======== Record extracts
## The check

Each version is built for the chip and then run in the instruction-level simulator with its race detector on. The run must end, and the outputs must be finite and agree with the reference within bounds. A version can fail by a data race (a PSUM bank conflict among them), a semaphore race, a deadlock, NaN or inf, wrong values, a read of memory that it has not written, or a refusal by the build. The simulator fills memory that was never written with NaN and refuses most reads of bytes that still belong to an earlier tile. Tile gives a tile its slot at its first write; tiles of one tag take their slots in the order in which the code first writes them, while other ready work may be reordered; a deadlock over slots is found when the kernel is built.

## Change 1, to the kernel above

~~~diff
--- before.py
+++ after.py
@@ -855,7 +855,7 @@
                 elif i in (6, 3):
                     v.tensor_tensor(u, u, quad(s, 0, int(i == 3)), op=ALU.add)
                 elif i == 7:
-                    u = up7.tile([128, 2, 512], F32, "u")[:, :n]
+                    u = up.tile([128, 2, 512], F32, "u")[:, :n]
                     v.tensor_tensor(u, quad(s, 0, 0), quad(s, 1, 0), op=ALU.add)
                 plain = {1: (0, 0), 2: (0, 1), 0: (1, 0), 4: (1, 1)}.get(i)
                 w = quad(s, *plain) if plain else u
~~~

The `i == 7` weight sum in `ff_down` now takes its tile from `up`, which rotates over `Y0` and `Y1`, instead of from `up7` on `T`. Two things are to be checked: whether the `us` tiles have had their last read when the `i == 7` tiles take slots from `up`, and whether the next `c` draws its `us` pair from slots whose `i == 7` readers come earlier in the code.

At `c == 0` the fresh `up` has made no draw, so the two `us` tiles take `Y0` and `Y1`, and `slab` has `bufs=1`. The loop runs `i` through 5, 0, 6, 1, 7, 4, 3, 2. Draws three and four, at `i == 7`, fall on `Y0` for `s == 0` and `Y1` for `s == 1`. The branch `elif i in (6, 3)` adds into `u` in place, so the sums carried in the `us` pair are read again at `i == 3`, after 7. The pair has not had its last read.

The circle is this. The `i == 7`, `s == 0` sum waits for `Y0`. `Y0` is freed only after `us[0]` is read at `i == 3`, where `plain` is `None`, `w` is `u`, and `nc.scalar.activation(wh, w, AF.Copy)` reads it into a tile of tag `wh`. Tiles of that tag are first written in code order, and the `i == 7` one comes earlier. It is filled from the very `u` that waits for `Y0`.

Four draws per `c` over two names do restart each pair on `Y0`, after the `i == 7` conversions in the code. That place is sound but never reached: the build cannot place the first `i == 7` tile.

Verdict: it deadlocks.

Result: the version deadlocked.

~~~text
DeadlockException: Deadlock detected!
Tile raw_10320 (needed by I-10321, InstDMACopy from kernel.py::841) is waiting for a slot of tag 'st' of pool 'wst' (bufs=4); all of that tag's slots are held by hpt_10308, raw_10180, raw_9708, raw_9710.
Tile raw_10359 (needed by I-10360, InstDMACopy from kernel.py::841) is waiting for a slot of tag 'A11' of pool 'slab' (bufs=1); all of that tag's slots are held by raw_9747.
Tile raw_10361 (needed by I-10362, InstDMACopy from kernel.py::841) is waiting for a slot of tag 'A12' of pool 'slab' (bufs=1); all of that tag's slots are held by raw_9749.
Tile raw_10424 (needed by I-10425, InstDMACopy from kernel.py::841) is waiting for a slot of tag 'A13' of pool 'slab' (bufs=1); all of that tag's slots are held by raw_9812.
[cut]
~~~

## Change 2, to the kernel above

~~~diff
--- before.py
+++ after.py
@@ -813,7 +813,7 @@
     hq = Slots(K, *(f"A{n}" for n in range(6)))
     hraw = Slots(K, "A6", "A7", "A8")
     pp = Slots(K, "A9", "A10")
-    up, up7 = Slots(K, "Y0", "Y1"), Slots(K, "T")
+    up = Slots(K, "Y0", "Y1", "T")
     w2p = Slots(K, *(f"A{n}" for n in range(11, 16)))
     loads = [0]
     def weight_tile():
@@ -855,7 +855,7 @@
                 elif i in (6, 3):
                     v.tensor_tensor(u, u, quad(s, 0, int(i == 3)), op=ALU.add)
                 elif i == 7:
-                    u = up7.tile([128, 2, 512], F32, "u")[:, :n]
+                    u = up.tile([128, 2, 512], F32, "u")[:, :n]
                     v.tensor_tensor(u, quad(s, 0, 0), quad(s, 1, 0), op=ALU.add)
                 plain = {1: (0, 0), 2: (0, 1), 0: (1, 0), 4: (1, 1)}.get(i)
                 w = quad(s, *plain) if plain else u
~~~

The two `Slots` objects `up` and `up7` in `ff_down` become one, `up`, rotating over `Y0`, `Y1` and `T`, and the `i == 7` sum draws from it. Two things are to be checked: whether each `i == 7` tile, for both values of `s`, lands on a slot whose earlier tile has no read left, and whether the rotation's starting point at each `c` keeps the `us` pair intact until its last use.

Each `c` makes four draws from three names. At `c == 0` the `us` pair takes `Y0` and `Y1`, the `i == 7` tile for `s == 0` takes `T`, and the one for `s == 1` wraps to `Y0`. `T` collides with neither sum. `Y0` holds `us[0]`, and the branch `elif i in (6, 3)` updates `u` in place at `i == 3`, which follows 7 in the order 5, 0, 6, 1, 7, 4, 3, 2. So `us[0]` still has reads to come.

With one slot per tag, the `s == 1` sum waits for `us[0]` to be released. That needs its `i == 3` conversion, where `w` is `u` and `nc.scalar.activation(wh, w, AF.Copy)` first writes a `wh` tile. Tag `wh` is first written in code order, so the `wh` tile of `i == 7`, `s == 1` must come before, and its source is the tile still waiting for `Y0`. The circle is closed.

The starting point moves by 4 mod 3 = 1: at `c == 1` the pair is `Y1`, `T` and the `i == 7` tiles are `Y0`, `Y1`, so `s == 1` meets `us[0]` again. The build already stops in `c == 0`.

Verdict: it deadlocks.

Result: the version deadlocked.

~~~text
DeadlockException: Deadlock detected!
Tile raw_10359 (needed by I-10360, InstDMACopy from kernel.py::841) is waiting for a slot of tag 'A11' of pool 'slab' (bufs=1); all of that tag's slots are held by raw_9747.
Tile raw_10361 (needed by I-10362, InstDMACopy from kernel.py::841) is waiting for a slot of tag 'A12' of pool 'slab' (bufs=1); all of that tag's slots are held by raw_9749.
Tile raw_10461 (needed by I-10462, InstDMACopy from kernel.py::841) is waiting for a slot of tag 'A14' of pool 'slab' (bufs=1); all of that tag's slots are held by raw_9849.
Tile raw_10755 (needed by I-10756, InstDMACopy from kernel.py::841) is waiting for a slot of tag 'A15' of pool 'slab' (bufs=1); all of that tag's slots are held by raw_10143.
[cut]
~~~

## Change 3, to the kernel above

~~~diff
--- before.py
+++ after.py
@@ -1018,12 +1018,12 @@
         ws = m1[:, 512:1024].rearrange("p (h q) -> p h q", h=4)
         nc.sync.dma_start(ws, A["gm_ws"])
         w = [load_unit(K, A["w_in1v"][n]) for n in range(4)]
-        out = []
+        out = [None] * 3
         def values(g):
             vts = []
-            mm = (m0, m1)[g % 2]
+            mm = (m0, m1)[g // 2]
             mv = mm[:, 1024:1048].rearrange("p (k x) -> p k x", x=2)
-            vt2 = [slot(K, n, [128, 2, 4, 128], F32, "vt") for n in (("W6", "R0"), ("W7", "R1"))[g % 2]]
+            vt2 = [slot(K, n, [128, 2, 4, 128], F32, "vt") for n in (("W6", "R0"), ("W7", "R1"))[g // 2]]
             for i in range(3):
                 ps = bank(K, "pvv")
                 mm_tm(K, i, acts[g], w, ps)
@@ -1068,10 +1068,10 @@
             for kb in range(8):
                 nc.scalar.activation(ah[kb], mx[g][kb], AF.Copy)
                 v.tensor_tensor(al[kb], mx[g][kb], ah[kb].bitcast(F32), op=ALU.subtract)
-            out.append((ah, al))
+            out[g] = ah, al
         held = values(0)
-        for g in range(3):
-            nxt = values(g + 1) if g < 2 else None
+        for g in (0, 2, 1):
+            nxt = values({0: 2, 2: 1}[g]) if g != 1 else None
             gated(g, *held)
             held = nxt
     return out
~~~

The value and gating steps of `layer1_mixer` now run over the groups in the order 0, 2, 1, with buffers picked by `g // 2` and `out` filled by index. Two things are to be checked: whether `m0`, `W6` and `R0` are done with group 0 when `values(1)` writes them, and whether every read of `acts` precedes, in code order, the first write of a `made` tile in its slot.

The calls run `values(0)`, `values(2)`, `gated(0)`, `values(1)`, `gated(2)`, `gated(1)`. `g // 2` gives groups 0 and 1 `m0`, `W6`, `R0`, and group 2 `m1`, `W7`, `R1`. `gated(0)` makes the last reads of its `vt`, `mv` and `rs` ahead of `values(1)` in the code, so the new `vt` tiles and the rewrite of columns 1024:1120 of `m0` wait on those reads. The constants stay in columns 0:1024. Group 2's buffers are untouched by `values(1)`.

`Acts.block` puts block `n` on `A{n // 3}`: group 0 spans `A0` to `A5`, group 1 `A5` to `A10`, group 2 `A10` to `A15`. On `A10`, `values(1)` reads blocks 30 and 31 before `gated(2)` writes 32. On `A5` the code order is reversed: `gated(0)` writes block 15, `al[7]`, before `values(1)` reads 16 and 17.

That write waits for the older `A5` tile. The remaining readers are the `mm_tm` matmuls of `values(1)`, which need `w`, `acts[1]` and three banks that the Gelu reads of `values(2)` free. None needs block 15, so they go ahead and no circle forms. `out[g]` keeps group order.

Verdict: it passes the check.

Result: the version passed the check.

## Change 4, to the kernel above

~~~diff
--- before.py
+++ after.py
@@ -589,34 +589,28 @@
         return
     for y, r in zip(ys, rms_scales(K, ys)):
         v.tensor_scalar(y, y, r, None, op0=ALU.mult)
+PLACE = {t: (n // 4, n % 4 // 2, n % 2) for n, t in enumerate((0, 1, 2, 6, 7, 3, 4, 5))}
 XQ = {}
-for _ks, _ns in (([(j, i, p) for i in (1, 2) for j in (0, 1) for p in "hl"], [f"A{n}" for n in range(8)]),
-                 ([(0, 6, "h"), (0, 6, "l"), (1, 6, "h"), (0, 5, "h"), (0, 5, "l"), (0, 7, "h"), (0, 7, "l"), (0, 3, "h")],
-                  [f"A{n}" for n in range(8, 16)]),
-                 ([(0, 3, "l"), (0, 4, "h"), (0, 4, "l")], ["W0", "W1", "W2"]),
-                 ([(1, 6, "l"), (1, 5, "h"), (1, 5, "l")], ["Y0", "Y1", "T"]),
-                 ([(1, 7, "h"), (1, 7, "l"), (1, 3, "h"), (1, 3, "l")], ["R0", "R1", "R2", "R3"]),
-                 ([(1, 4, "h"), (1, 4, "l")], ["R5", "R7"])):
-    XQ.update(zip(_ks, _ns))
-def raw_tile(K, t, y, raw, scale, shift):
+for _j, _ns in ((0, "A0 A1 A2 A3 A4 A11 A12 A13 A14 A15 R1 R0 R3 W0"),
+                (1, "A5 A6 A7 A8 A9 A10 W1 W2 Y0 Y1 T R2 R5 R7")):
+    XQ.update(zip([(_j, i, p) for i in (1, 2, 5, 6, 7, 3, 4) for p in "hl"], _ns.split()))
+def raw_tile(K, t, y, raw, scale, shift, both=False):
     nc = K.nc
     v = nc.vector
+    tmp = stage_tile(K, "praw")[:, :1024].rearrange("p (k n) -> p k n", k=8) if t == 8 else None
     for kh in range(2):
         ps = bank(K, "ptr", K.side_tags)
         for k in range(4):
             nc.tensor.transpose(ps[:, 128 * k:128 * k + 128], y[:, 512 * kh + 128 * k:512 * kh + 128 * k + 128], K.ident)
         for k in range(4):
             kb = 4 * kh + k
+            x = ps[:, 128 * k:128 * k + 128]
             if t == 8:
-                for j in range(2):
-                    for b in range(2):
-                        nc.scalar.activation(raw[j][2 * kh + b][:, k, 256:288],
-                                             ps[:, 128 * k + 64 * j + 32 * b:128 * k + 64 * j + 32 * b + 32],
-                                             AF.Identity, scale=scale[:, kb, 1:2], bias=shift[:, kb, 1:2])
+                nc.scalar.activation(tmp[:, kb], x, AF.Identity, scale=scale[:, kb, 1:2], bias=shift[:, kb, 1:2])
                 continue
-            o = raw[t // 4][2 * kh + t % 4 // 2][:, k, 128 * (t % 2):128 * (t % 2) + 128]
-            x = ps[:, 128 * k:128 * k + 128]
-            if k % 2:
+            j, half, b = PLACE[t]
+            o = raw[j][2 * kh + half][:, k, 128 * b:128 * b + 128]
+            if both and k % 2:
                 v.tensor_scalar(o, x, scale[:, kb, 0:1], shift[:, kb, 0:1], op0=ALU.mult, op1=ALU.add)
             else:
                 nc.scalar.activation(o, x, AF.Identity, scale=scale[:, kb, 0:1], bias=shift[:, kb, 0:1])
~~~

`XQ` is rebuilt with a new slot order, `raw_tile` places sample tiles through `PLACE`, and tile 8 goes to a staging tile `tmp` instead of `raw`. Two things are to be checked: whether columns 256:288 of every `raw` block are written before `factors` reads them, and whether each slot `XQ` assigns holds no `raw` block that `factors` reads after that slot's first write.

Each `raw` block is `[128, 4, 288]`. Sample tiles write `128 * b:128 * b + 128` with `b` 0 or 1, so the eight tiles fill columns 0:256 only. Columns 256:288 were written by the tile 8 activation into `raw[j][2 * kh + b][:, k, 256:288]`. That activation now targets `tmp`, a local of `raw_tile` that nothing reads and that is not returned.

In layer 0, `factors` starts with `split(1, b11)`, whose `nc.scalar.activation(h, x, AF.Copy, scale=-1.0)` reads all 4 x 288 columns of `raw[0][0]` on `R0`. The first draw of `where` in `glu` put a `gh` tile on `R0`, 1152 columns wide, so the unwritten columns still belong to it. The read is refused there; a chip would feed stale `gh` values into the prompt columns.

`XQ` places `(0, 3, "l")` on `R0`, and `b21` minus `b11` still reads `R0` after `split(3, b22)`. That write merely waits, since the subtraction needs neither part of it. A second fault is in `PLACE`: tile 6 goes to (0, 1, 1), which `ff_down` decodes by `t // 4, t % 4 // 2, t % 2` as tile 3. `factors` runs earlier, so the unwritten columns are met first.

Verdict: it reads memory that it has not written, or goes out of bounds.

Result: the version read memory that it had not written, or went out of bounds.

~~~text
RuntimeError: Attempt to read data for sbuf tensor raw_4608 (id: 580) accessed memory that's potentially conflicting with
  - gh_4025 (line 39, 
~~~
================
Exercise objective:
Copy all lines of the records that have the string "Verdict" in them.

Answer to this problem:
Verdict: it deadlocks.
Verdict: it deadlocks.
Verdict: it passes the check.
Verdict: it reads memory that it has not written, or goes out of bounds.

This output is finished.